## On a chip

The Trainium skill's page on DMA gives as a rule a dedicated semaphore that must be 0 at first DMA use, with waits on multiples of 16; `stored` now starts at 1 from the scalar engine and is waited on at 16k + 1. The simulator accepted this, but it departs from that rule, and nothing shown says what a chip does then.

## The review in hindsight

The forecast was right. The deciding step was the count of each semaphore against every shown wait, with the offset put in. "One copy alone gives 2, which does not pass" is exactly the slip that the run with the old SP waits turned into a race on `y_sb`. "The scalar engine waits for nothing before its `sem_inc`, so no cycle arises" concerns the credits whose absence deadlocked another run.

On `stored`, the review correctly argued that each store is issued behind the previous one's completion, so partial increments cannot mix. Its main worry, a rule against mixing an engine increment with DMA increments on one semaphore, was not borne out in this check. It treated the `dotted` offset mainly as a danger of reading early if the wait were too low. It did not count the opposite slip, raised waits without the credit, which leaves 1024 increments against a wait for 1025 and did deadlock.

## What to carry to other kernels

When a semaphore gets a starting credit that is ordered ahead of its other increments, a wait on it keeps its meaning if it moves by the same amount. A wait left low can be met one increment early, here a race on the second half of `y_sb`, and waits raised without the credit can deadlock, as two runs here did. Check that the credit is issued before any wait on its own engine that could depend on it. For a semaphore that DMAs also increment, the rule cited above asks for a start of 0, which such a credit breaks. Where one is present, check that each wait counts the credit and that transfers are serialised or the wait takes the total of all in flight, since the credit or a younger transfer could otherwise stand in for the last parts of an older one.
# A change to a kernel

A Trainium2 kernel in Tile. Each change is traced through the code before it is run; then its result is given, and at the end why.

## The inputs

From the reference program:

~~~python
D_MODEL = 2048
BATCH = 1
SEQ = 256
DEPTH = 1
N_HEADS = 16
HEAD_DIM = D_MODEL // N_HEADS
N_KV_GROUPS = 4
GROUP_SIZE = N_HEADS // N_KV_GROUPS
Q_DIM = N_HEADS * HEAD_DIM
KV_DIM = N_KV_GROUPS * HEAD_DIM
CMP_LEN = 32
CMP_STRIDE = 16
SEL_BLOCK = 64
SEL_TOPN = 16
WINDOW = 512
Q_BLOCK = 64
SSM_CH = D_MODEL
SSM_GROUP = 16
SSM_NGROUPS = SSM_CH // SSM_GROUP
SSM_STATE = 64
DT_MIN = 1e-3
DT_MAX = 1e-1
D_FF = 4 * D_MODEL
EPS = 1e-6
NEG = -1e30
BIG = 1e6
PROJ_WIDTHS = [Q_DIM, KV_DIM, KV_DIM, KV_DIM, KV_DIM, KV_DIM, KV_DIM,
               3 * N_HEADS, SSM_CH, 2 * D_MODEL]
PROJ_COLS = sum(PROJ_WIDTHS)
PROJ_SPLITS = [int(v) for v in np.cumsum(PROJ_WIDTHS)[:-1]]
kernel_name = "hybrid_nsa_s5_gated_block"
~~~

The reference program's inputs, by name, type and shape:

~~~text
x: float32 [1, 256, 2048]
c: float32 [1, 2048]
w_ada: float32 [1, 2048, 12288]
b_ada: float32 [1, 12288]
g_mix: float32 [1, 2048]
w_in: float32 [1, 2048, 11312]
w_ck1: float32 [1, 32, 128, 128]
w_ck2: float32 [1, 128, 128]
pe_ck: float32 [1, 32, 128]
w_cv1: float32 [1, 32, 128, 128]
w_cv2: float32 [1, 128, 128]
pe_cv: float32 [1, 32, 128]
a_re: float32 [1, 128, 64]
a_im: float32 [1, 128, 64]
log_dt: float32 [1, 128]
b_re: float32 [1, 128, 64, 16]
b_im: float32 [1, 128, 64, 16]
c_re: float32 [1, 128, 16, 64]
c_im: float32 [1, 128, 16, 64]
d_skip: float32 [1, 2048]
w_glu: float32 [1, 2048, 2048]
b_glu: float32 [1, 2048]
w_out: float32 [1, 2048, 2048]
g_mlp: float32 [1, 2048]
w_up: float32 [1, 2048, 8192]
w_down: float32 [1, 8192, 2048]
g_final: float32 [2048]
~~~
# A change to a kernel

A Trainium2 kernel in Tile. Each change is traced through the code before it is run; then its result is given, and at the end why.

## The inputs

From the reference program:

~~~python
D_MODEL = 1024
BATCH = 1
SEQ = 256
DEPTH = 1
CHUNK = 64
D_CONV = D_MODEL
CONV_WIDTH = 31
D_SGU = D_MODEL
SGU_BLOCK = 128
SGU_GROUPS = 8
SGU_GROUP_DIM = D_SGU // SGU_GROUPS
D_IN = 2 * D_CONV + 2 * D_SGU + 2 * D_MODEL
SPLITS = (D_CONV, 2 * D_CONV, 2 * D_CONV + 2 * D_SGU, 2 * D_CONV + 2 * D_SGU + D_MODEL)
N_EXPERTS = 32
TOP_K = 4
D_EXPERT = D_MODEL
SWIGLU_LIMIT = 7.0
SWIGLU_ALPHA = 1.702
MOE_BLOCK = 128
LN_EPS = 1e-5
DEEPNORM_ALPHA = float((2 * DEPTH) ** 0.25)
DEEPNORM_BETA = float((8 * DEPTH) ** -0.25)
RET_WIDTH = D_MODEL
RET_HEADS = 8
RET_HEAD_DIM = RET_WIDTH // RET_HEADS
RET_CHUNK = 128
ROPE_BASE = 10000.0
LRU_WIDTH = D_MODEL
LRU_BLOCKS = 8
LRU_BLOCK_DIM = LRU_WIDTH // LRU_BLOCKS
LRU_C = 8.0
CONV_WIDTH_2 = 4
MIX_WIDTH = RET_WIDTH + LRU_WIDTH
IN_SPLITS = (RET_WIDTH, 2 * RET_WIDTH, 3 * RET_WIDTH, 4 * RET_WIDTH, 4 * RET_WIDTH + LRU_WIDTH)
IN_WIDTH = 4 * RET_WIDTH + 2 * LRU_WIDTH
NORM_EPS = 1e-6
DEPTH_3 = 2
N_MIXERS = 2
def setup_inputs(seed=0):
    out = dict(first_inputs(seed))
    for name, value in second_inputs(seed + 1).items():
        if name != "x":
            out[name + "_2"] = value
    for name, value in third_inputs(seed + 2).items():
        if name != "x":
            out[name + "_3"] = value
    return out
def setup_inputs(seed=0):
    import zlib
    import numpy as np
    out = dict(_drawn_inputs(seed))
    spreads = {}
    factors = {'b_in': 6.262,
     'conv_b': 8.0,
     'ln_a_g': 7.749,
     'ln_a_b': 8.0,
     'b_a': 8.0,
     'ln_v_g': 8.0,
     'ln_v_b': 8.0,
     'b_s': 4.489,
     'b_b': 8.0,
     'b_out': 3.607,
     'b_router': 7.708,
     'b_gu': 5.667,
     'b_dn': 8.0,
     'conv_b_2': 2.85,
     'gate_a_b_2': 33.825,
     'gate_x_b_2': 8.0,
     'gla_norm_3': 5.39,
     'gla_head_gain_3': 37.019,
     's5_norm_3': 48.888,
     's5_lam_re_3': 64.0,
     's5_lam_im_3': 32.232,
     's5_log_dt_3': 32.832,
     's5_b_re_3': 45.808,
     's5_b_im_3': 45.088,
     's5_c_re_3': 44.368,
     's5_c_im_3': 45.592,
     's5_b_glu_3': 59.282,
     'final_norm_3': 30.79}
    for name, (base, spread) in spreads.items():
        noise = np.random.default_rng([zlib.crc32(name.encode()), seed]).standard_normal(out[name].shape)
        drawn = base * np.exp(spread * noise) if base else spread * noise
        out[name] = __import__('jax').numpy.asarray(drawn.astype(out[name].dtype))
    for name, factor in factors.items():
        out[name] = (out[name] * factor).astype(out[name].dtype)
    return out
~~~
+ + + +
WHAT YOU SHOULD DO: Return the material in full, exactly as shown.

RESULT OF THE EXERCISE:
## On a chip

The Trainium skill's page on DMA gives as a rule a dedicated semaphore that must be 0 at first DMA use, with waits on multiples of 16; `stored` now starts at 1 from the scalar engine and is waited on at 16k + 1. The simulator accepted this, but it departs from that rule, and nothing shown says what a chip does then.

## The review in hindsight

The forecast was right. The deciding step was the count of each semaphore against every shown wait, with the offset put in. "One copy alone gives 2, which does not pass" is exactly the slip that the run with the old SP waits turned into a race on `y_sb`. "The scalar engine waits for nothing before its `sem_inc`, so no cycle arises" concerns the credits whose absence deadlocked another run.

On `stored`, the review correctly argued that each store is issued behind the previous one's completion, so partial increments cannot mix. Its main worry, a rule against mixing an engine increment with DMA increments on one semaphore, was not borne out in this check. It treated the `dotted` offset mainly as a danger of reading early if the wait were too low. It did not count the opposite slip, raised waits without the credit, which leaves 1024 increments against a wait for 1025 and did deadlock.

## What to carry to other kernels

When a semaphore gets a starting credit that is ordered ahead of its other increments, a wait on it keeps its meaning if it moves by the same amount. A wait left low can be met one increment early, here a race on the second half of `y_sb`, and waits raised without the credit can deadlock, as two runs here did. Check that the credit is issued before any wait on its own engine that could depend on it. For a semaphore that DMAs also increment, the rule cited above asks for a start of 0, which such a credit breaks. Where one is present, check that each wait counts the credit and that transfers are serialised or the wait takes the total of all in flight, since the credit or a younger transfer could otherwise stand in for the last parts of an older one.
# A change to a kernel

A Trainium2 kernel in Tile. Each change is traced through the code before it is run; then its result is given, and at the end why.

## The inputs

From the reference program:

~~~python
D_MODEL = 2048
BATCH = 1
SEQ = 256
DEPTH = 1
N_HEADS = 16
HEAD_DIM = D_MODEL // N_HEADS
N_KV_GROUPS = 4
GROUP_SIZE = N_HEADS // N_KV_GROUPS
Q_DIM = N_HEADS * HEAD_DIM
KV_DIM = N_KV_GROUPS * HEAD_DIM
CMP_LEN = 32
CMP_STRIDE = 16
SEL_BLOCK = 64
SEL_TOPN = 16
WINDOW = 512
Q_BLOCK = 64
SSM_CH = D_MODEL
SSM_GROUP = 16
SSM_NGROUPS = SSM_CH // SSM_GROUP
SSM_STATE = 64
DT_MIN = 1e-3
DT_MAX = 1e-1
D_FF = 4 * D_MODEL
EPS = 1e-6
NEG = -1e30
BIG = 1e6
PROJ_WIDTHS = [Q_DIM, KV_DIM, KV_DIM, KV_DIM, KV_DIM, KV_DIM, KV_DIM,
               3 * N_HEADS, SSM_CH, 2 * D_MODEL]
PROJ_COLS = sum(PROJ_WIDTHS)
PROJ_SPLITS = [int(v) for v in np.cumsum(PROJ_WIDTHS)[:-1]]
kernel_name = "hybrid_nsa_s5_gated_block"
~~~

The reference program's inputs, by name, type and shape:

~~~text
x: float32 [1, 256, 2048]
c: float32 [1, 2048]
w_ada: float32 [1, 2048, 12288]
b_ada: float32 [1, 12288]
g_mix: float32 [1, 2048]
w_in: float32 [1, 2048, 11312]
w_ck1: float32 [1, 32, 128, 128]
w_ck2: float32 [1, 128, 128]
pe_ck: float32 [1, 32, 128]
w_cv1: float32 [1, 32, 128, 128]
w_cv2: float32 [1, 128, 128]
pe_cv: float32 [1, 32, 128]
a_re: float32 [1, 128, 64]
a_im: float32 [1, 128, 64]
log_dt: float32 [1, 128]
b_re: float32 [1, 128, 64, 16]
b_im: float32 [1, 128, 64, 16]
c_re: float32 [1, 128, 16, 64]
c_im: float32 [1, 128, 16, 64]
d_skip: float32 [1, 2048]
w_glu: float32 [1, 2048, 2048]
b_glu: float32 [1, 2048]
w_out: float32 [1, 2048, 2048]
g_mlp: float32 [1, 2048]
w_up: float32 [1, 2048, 8192]
w_down: float32 [1, 8192, 2048]
g_final: float32 [2048]
~~~
# A change to a kernel

A Trainium2 kernel in Tile. Each change is traced through the code before it is run; then its result is given, and at the end why.

## The inputs

From the reference program:

~~~python
D_MODEL = 1024
BATCH = 1
SEQ = 256
DEPTH = 1
CHUNK = 64
D_CONV = D_MODEL
CONV_WIDTH = 31
D_SGU = D_MODEL
SGU_BLOCK = 128
SGU_GROUPS = 8
SGU_GROUP_DIM = D_SGU // SGU_GROUPS
D_IN = 2 * D_CONV + 2 * D_SGU + 2 * D_MODEL
SPLITS = (D_CONV, 2 * D_CONV, 2 * D_CONV + 2 * D_SGU, 2 * D_CONV + 2 * D_SGU + D_MODEL)
N_EXPERTS = 32
TOP_K = 4
D_EXPERT = D_MODEL
SWIGLU_LIMIT = 7.0
SWIGLU_ALPHA = 1.702
MOE_BLOCK = 128
LN_EPS = 1e-5
DEEPNORM_ALPHA = float((2 * DEPTH) ** 0.25)
DEEPNORM_BETA = float((8 * DEPTH) ** -0.25)
RET_WIDTH = D_MODEL
RET_HEADS = 8
RET_HEAD_DIM = RET_WIDTH // RET_HEADS
RET_CHUNK = 128
ROPE_BASE = 10000.0
LRU_WIDTH = D_MODEL
LRU_BLOCKS = 8
LRU_BLOCK_DIM = LRU_WIDTH // LRU_BLOCKS
LRU_C = 8.0
CONV_WIDTH_2 = 4
MIX_WIDTH = RET_WIDTH + LRU_WIDTH
IN_SPLITS = (RET_WIDTH, 2 * RET_WIDTH, 3 * RET_WIDTH, 4 * RET_WIDTH, 4 * RET_WIDTH + LRU_WIDTH)
IN_WIDTH = 4 * RET_WIDTH + 2 * LRU_WIDTH
NORM_EPS = 1e-6
DEPTH_3 = 2
N_MIXERS = 2
def setup_inputs(seed=0):
    out = dict(first_inputs(seed))
    for name, value in second_inputs(seed + 1).items():
        if name != "x":
            out[name + "_2"] = value
    for name, value in third_inputs(seed + 2).items():
        if name != "x":
            out[name + "_3"] = value
    return out
def setup_inputs(seed=0):
    import zlib
    import numpy as np
    out = dict(_drawn_inputs(seed))
    spreads = {}
    factors = {'b_in': 6.262,
     'conv_b': 8.0,
     'ln_a_g': 7.749,
     'ln_a_b': 8.0,
     'b_a': 8.0,
     'ln_v_g': 8.0,
     'ln_v_b': 8.0,
     'b_s': 4.489,
     'b_b': 8.0,
     'b_out': 3.607,
     'b_router': 7.708,
     'b_gu': 5.667,
     'b_dn': 8.0,
     'conv_b_2': 2.85,
     'gate_a_b_2': 33.825,
     'gate_x_b_2': 8.0,
     'gla_norm_3': 5.39,
     'gla_head_gain_3': 37.019,
     's5_norm_3': 48.888,
     's5_lam_re_3': 64.0,
     's5_lam_im_3': 32.232,
     's5_log_dt_3': 32.832,
     's5_b_re_3': 45.808,
     's5_b_im_3': 45.088,
     's5_c_re_3': 44.368,
     's5_c_im_3': 45.592,
     's5_b_glu_3': 59.282,
     'final_norm_3': 30.79}
    for name, (base, spread) in spreads.items():
        noise = np.random.default_rng([zlib.crc32(name.encode()), seed]).standard_normal(out[name].shape)
        drawn = base * np.exp(spread * noise) if base else spread * noise
        out[name] = __import__('jax').numpy.asarray(drawn.astype(out[name].dtype))
    for name, factor in factors.items():
        out[name] = (out[name] * factor).astype(out[name].dtype)
    return out
~~~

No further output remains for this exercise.